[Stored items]
--------

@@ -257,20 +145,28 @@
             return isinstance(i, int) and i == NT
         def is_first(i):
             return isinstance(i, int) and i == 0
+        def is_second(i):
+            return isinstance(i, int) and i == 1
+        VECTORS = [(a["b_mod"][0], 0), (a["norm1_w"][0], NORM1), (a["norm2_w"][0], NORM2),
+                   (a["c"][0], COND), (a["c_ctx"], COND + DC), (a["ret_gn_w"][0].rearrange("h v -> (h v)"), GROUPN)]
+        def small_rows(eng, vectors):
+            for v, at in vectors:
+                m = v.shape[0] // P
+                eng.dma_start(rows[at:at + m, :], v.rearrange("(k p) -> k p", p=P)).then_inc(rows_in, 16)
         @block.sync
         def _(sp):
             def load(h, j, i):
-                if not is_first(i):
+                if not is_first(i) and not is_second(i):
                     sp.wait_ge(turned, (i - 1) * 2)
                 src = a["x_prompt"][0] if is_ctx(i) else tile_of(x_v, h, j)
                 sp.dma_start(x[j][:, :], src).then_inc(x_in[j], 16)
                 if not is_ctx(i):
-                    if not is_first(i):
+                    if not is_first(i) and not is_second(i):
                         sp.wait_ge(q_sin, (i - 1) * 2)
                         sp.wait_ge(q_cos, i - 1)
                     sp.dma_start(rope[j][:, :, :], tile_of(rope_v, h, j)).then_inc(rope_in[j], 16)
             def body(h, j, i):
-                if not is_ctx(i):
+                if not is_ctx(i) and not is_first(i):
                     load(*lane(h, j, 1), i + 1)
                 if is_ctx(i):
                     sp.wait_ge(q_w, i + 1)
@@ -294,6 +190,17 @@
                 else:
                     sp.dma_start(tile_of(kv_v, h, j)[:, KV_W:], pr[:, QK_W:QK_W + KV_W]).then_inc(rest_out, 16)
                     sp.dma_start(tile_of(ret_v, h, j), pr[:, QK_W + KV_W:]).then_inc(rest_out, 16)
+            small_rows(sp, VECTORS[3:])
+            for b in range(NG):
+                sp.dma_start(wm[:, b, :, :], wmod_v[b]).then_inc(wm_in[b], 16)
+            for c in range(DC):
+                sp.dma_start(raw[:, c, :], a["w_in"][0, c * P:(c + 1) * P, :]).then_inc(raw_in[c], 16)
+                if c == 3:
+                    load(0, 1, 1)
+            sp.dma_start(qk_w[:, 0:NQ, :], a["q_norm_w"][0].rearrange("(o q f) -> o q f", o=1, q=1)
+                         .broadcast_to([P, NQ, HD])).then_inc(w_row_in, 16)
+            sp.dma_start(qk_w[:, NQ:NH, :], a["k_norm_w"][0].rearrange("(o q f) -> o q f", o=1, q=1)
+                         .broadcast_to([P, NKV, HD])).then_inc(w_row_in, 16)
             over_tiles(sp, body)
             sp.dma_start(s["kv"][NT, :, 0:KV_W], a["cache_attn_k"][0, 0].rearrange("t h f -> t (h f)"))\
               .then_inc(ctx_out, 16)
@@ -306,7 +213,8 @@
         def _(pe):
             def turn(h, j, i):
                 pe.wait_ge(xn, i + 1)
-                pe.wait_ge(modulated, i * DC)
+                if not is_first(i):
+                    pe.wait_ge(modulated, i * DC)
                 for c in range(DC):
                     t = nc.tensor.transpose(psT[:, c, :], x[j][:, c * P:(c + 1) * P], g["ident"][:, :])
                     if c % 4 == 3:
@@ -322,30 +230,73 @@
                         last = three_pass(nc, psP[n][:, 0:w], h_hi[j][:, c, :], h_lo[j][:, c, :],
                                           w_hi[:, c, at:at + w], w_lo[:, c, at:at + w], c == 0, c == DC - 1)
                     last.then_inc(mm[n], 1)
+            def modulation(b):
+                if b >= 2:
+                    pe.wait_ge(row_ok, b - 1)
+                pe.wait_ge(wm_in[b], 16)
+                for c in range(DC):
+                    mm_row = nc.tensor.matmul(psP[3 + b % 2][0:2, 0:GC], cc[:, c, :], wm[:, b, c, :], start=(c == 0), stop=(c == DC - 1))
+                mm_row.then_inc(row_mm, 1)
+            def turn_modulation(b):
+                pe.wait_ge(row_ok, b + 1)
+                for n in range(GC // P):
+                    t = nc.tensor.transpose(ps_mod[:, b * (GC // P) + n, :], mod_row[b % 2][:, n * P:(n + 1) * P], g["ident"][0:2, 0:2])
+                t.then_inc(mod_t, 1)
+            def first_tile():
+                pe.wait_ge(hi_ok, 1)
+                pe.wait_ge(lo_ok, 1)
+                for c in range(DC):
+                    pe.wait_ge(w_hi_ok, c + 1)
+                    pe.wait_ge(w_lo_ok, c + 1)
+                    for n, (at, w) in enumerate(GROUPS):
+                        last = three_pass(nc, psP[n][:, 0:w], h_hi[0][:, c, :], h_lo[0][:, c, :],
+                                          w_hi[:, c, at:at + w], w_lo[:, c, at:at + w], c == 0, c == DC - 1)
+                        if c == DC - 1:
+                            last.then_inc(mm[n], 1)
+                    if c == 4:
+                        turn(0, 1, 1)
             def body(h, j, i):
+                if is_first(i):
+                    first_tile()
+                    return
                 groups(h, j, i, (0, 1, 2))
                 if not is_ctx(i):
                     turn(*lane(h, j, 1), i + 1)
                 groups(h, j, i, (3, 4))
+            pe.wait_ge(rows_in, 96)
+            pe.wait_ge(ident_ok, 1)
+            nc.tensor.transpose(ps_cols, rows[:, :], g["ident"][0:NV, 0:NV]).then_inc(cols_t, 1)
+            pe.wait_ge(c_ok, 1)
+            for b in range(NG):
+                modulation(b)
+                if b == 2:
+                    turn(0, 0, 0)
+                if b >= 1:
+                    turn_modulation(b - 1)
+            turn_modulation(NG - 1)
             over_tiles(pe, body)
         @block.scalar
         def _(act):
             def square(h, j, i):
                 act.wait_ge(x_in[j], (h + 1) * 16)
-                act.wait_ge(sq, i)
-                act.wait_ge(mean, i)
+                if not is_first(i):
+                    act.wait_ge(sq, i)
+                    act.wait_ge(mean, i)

--------

Your assignment. Scan the data for the string "else" and copy each line in which it occurs.

Task answer.
                 src = a["x_prompt"][0] if is_ctx(i) else tile_of(x_v, h, j)
                 else:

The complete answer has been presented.